[Data shown]:
┌──
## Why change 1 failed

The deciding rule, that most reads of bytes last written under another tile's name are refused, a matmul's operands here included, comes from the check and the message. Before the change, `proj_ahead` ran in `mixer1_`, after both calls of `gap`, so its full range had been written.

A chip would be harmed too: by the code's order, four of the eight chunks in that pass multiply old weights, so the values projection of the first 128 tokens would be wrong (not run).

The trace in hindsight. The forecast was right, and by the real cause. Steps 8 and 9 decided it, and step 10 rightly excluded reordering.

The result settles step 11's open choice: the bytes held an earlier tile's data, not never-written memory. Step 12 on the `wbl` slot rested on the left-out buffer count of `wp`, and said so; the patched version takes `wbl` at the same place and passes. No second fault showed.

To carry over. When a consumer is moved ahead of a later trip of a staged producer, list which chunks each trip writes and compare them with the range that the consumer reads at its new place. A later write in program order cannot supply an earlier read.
└──
[What to work on]: All lines of the data above that include the word "tile" must be shown.

[Response area]:
The deciding rule, that most reads of bytes last written under another tile's name are refused, a matmul's operands here included, comes from the check and the message. Before the change, `proj_ahead` ran in `mixer1_`, after both calls of `gap`, so its full range had been written.
The result settles step 11's open choice: the bytes held an earlier tile's data, not never-written memory. Step 12 on the `wbl` slot rested on the left-out buffer count of `wp`, and said so; the patched version takes `wbl` at the same place and passes. No second fault showed.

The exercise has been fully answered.